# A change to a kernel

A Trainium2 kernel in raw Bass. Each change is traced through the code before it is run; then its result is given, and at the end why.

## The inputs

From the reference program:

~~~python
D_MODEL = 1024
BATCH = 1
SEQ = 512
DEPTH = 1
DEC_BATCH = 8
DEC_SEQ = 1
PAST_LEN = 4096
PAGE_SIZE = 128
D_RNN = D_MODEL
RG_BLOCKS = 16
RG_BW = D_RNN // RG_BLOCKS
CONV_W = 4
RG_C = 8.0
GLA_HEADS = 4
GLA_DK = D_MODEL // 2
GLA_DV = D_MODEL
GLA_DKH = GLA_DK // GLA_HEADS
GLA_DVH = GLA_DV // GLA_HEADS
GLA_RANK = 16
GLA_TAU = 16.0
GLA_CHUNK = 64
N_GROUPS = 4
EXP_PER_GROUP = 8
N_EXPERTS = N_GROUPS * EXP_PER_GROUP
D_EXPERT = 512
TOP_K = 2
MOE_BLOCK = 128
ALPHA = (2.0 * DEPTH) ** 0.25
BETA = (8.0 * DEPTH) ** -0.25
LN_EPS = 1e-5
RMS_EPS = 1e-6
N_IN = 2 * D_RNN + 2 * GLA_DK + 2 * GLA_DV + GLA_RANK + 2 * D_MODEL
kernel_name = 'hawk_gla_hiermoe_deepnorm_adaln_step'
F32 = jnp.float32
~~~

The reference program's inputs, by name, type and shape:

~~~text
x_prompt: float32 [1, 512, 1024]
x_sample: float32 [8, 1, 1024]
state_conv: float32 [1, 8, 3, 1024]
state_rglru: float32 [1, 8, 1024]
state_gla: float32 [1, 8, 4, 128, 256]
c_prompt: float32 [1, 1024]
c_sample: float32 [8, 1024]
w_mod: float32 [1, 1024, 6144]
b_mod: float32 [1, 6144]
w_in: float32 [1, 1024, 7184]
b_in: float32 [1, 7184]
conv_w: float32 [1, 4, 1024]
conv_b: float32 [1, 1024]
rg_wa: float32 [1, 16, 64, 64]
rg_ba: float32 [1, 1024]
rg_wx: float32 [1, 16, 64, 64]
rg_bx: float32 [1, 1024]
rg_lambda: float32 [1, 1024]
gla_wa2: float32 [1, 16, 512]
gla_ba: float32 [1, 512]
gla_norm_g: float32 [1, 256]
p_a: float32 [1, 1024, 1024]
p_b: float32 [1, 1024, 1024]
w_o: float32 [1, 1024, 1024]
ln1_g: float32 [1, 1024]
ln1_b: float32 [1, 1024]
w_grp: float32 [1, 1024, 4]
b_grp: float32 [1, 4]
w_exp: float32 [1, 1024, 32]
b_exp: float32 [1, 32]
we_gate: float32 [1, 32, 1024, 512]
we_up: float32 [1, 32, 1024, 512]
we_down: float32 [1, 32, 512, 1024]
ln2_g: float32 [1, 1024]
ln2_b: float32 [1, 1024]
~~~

...

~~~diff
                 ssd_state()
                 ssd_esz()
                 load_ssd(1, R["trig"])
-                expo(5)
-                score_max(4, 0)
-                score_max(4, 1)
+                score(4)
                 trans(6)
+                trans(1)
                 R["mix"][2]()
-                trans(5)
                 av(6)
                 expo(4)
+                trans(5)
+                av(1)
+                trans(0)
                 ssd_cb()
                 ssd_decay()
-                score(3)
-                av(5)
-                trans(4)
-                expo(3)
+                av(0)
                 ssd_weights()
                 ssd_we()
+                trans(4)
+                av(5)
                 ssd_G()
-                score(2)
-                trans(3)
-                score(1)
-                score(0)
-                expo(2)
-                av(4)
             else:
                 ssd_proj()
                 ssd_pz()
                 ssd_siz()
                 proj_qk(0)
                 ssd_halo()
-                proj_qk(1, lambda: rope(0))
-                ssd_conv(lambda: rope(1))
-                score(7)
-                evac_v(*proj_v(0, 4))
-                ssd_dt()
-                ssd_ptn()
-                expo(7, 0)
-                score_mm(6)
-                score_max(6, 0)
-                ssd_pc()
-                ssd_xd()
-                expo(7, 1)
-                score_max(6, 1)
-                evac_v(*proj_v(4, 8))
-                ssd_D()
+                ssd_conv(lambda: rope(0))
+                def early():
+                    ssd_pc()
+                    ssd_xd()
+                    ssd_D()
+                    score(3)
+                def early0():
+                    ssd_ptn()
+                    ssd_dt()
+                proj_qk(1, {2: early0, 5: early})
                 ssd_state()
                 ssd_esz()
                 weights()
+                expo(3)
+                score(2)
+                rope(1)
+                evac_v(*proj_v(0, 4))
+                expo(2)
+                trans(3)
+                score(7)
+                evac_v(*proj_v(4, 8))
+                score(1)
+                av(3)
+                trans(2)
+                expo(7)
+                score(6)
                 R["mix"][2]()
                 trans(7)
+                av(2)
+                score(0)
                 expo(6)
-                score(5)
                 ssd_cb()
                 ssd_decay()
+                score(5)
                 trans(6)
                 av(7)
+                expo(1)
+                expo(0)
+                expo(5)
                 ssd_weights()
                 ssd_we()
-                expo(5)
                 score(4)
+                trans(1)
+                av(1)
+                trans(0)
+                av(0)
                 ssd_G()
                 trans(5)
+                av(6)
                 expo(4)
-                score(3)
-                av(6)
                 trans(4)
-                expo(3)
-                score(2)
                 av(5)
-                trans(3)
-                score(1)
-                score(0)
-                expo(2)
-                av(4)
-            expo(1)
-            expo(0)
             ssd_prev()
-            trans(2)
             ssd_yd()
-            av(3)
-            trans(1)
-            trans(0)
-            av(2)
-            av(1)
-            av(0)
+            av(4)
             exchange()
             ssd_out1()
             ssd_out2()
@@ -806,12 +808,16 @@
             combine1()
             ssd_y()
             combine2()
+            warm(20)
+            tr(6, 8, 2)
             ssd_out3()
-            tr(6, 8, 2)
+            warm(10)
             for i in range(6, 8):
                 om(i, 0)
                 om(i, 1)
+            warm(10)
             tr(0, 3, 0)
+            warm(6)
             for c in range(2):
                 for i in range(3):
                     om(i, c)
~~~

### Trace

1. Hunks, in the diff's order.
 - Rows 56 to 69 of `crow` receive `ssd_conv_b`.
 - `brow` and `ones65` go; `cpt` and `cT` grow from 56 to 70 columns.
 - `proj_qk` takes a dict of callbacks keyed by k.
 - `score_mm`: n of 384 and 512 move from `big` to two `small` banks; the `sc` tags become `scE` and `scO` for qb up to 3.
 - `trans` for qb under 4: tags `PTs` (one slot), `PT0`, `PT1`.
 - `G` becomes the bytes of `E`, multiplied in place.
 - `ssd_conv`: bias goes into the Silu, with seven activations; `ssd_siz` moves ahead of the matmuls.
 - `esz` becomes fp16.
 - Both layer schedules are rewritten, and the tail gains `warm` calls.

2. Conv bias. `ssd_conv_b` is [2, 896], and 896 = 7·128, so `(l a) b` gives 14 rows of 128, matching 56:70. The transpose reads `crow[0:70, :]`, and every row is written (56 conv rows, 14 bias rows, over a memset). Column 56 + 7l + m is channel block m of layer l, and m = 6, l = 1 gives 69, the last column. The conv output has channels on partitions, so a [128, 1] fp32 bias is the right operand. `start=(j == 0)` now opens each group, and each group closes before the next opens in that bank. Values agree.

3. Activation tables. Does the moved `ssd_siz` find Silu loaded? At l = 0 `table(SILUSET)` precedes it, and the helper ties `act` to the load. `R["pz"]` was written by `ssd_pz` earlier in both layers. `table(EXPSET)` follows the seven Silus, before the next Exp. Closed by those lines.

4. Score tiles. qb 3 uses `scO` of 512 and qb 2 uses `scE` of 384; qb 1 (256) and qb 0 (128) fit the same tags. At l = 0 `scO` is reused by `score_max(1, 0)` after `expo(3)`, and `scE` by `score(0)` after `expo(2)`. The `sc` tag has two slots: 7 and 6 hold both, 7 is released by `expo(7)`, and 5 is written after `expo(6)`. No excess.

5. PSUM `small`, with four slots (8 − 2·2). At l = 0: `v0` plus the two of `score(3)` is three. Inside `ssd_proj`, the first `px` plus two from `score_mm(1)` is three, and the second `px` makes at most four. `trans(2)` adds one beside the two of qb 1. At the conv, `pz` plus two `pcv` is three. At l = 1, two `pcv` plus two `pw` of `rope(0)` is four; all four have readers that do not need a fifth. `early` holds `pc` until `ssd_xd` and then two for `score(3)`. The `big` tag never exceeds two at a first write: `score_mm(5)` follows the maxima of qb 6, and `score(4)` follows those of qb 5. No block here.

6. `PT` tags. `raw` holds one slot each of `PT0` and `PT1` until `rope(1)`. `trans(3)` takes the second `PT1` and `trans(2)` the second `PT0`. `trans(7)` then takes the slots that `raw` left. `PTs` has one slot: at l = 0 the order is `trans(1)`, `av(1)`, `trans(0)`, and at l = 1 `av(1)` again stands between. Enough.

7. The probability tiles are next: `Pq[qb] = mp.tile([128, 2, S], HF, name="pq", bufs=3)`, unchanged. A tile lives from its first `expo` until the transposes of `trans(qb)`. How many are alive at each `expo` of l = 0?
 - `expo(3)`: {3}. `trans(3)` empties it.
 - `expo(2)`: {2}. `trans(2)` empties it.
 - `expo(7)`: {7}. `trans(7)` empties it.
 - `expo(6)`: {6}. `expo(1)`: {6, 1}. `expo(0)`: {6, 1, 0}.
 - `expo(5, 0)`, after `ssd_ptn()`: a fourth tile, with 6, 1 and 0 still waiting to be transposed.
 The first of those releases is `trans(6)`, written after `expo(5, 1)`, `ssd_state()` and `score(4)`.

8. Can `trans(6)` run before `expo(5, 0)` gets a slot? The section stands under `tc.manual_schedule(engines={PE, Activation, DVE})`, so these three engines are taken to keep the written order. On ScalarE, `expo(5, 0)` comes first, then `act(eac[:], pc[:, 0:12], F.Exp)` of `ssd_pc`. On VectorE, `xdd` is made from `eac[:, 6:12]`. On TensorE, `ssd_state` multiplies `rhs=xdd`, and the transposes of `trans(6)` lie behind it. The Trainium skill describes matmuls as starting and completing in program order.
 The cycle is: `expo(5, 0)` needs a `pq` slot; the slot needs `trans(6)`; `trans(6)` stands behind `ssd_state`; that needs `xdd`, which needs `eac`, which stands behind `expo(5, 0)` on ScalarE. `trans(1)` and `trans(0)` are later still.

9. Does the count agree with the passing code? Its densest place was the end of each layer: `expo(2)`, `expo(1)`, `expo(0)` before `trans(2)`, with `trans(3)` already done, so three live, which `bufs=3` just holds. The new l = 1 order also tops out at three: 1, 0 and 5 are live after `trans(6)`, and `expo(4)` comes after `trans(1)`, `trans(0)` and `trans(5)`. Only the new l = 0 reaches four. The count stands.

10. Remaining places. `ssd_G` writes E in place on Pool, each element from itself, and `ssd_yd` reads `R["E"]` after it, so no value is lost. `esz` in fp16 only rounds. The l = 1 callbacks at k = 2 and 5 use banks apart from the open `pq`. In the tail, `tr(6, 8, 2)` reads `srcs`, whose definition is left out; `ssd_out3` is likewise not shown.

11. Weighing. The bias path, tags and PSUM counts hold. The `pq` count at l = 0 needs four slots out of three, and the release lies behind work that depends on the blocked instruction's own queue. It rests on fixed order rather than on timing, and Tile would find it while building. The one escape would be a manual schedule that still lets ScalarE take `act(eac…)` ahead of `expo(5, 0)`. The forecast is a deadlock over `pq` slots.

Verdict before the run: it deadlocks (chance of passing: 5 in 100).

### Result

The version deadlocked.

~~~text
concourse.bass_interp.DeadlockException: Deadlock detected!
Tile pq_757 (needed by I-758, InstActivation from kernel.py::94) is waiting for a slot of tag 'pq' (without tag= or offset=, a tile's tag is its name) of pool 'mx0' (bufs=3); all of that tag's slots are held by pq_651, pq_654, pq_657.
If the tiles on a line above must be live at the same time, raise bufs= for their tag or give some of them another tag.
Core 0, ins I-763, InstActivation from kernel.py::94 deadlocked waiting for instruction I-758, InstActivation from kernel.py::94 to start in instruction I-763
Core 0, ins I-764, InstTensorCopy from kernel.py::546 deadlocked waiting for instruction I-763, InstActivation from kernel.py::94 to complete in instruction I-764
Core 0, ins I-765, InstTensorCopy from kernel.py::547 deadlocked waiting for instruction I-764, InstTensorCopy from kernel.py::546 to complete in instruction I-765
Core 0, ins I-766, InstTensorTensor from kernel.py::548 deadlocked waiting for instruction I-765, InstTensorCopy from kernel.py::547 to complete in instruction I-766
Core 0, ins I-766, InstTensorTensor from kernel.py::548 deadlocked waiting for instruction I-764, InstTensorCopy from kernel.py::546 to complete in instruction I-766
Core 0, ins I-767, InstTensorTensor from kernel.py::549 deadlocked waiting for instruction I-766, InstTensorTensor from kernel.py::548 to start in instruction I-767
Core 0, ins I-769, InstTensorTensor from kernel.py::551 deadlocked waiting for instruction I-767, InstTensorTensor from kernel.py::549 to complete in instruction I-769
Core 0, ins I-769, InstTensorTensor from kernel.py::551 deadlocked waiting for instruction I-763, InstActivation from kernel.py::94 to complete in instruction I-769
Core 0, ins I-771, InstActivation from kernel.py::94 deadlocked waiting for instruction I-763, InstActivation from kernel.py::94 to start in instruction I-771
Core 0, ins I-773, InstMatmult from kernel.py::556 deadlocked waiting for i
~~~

Activity
Within the material above, the line with "10. Remaining places." opens the range and the line with "The version deadlocked." closes it; reproduce that range word for word.

Written solution
10. Remaining places. `ssd_G` writes E in place on Pool, each element from itself, and `ssd_yd` reads `R["E"]` after it, so no value is lost. `esz` in fp16 only rounds. The l = 1 callbacks at k = 2 and 5 use banks apart from the open `pq`. In the tail, `tr(6, 8, 2)` reads `srcs`, whose definition is left out; `ssd_out3` is likewise not shown.

11. Weighing. The bias path, tags and PSUM counts hold. The `pq` count at l = 0 needs four slots out of three, and the release lies behind work that depends on the blocked instruction's own queue. It rests on fixed order rather than on timing, and Tile would find it while building. The one escape would be a manual schedule that still lets ScalarE take `act(eac…)` ahead of `expo(5, 0)`. The forecast is a deadlock over `pq` slots.

Verdict before the run: it deadlocks (chance of passing: 5 in 100).

### Result

The version deadlocked.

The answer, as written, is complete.